**Directions for this task:** Can you quote exactly the stretch of lines from the one with "11. Banks. Transposes" through the final line of the material, both ends included?

::::::

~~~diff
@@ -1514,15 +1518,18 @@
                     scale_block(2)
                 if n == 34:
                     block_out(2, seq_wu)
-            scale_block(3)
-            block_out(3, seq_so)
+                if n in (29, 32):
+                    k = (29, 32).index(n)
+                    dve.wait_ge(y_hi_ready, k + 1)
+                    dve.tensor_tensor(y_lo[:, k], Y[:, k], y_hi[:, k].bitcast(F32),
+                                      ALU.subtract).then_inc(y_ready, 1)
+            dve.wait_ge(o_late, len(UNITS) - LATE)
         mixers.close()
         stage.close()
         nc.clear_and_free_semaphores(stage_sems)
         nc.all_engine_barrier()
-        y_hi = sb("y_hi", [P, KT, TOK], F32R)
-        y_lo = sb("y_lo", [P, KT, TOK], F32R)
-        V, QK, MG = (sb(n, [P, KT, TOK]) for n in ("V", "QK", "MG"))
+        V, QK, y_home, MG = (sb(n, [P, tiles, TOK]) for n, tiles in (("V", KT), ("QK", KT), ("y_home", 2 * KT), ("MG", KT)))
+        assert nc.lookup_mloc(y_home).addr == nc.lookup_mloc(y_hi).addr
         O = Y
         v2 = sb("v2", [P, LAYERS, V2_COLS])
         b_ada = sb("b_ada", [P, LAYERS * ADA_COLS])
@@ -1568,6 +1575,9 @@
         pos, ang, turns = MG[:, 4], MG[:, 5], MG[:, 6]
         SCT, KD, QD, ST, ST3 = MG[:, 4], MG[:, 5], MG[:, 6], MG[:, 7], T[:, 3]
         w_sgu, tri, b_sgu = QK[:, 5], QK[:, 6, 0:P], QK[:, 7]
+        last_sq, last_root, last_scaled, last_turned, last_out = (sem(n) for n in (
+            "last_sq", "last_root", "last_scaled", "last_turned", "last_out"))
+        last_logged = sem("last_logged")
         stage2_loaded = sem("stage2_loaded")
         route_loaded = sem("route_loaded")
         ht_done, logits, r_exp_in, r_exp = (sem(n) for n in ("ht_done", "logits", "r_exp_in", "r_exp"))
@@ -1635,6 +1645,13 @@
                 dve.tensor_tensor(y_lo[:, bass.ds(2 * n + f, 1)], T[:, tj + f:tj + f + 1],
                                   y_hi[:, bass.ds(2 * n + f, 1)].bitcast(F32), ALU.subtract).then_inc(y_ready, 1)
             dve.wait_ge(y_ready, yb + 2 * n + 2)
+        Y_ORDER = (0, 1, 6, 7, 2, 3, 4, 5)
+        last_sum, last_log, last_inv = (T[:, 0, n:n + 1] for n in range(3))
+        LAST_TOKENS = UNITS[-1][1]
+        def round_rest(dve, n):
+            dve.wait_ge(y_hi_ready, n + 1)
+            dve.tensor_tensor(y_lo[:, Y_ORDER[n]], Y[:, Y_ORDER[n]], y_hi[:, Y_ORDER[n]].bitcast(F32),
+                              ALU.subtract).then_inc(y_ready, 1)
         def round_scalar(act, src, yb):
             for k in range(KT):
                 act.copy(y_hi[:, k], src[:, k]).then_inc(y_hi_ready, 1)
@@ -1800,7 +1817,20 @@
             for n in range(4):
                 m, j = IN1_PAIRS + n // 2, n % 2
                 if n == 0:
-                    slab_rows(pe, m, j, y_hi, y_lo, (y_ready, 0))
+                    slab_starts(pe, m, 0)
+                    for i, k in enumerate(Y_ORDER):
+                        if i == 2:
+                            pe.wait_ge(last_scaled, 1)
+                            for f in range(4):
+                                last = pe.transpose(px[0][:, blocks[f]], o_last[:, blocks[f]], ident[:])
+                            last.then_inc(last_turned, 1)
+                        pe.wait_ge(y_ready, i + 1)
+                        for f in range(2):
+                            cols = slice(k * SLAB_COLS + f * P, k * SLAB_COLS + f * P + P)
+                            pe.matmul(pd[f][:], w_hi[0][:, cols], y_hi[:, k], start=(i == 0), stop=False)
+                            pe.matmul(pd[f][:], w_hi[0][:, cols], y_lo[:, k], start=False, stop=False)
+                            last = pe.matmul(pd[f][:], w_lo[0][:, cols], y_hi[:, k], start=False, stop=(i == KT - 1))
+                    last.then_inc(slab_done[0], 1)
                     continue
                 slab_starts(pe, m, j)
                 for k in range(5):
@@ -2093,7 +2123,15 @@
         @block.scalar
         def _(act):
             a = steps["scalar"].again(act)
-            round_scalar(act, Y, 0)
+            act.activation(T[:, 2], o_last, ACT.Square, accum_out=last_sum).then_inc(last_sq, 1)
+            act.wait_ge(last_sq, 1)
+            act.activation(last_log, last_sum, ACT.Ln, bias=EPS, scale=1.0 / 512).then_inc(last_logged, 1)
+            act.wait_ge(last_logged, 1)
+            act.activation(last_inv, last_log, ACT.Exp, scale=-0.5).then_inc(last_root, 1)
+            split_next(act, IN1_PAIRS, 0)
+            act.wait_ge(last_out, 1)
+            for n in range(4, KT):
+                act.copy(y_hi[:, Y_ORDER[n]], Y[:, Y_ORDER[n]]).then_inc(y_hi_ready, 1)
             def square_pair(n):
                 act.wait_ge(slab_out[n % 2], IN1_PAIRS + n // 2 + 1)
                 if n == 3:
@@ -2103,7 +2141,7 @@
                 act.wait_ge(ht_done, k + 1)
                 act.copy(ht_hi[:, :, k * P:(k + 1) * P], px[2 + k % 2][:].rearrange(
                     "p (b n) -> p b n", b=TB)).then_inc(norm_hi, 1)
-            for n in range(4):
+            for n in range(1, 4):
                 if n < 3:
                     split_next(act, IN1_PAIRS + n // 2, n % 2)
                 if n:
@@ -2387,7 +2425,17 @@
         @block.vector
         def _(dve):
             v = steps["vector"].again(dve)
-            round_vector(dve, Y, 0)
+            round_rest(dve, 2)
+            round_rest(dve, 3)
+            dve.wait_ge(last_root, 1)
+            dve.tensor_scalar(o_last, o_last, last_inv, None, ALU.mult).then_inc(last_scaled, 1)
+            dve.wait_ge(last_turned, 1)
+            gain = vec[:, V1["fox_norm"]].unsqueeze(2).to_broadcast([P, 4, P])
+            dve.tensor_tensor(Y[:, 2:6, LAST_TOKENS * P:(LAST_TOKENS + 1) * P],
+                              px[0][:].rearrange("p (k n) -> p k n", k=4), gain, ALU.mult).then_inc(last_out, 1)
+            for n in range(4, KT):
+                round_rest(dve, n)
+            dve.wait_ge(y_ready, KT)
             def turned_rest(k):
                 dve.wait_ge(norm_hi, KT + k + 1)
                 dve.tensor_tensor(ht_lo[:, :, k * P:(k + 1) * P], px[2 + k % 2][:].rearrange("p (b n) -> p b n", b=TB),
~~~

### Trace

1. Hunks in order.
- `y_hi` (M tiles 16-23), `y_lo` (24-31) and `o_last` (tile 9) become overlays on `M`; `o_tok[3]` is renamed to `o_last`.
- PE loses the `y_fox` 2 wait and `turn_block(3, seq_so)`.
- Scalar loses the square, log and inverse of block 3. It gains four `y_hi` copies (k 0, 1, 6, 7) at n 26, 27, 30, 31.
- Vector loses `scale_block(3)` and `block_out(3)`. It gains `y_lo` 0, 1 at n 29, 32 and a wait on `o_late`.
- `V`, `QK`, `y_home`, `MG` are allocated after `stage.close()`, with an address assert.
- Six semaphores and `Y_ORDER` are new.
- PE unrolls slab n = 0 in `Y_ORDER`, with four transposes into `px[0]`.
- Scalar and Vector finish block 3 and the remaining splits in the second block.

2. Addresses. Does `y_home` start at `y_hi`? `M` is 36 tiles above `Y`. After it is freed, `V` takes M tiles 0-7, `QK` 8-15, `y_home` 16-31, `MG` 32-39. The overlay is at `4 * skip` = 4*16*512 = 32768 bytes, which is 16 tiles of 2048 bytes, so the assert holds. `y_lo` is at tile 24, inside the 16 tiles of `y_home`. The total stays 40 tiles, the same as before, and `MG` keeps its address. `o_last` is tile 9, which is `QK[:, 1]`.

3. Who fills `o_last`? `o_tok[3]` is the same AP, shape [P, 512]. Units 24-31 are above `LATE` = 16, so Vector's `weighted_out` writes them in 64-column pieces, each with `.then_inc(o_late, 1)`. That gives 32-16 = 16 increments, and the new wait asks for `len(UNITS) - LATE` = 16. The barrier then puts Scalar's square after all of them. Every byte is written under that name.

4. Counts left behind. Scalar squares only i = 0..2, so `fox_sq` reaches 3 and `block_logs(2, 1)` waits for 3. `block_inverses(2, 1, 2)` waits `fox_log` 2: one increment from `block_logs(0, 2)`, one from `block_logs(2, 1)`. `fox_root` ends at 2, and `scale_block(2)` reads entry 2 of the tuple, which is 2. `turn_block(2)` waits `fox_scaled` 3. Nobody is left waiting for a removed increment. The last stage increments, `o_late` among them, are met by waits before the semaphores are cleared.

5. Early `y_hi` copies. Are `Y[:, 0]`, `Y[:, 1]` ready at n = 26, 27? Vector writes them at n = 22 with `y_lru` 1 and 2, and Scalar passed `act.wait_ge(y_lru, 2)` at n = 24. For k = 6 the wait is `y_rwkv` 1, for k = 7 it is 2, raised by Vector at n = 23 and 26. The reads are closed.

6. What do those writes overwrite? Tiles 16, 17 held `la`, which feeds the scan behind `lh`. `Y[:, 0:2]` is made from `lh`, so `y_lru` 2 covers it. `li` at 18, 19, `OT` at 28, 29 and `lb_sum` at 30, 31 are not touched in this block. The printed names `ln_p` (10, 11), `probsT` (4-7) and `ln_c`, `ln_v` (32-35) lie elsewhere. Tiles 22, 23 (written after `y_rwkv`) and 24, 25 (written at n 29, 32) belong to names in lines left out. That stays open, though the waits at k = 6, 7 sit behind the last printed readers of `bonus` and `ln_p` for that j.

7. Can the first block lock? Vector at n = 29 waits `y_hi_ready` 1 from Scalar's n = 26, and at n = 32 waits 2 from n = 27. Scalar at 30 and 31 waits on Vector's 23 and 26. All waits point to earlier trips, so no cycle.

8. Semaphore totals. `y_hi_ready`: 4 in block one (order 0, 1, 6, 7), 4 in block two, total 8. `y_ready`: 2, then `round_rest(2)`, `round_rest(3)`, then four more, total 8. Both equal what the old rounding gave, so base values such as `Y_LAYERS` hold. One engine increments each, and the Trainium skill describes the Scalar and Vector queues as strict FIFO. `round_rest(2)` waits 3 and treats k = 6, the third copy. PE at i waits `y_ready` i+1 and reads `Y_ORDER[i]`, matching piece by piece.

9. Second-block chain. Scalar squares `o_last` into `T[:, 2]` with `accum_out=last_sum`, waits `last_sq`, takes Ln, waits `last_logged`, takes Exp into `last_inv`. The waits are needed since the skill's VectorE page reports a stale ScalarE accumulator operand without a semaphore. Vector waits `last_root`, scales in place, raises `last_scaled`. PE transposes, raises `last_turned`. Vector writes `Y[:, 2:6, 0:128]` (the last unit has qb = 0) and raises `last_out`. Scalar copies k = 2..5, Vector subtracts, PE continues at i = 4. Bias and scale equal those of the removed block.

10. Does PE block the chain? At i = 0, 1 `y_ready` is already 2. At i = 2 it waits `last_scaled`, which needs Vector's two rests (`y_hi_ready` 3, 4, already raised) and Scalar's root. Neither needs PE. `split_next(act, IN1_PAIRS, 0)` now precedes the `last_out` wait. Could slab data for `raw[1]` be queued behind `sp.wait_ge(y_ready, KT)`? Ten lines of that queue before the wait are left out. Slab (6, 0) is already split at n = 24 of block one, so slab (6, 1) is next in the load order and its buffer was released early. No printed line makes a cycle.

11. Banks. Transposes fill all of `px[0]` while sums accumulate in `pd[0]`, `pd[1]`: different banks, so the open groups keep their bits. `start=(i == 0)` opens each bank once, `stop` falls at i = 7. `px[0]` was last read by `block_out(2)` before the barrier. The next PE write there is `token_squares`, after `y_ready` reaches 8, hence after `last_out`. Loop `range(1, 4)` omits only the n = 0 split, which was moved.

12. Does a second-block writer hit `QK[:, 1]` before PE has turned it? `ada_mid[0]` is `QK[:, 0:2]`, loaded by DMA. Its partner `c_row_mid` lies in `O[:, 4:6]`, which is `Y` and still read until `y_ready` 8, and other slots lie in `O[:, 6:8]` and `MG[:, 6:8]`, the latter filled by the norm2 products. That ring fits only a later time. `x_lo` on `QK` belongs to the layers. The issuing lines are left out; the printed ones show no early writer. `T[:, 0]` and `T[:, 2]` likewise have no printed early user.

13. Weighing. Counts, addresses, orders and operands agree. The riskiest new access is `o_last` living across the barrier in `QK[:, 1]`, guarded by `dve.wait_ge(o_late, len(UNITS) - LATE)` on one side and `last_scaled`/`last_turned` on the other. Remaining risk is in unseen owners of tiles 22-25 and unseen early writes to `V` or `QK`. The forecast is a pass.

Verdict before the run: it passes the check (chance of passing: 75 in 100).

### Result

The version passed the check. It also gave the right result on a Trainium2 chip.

::::::

**Exercise answer:**
11. Banks. Transposes fill all of `px[0]` while sums accumulate in `pd[0]`, `pd[1]`: different banks, so the open groups keep their bits. `start=(i == 0)` opens each bank once, `stop` falls at i = 7. `px[0]` was last read by `block_out(2)` before the barrier. The next PE write there is `token_squares`, after `y_ready` reaches 8, hence after `last_out`. Loop `range(1, 4)` omits only the n = 0 split, which was moved.

12. Does a second-block writer hit `QK[:, 1]` before PE has turned it? `ada_mid[0]` is `QK[:, 0:2]`, loaded by DMA. Its partner `c_row_mid` lies in `O[:, 4:6]`, which is `Y` and still read until `y_ready` 8, and other slots lie in `O[:, 6:8]` and `MG[:, 6:8]`, the latter filled by the norm2 products. That ring fits only a later time. `x_lo` on `QK` belongs to the layers. The issuing lines are left out; the printed ones show no early writer. `T[:, 0]` and `T[:, 2]` likewise have no printed early user.

13. Weighing. Counts, addresses, orders and operands agree. The riskiest new access is `o_last` living across the barrier in `QK[:, 1]`, guarded by `dve.wait_ge(o_late, len(UNITS) - LATE)` on one side and `last_scaled`/`last_turned` on the other. Remaining risk is in unseen owners of tiles 22-25 and unseen early writes to `V` or `QK`. The forecast is a pass.

Verdict before the run: it passes the check (chance of passing: 75 in 100).

### Result

The version passed the check. It also gave the right result on a Trainium2 chip.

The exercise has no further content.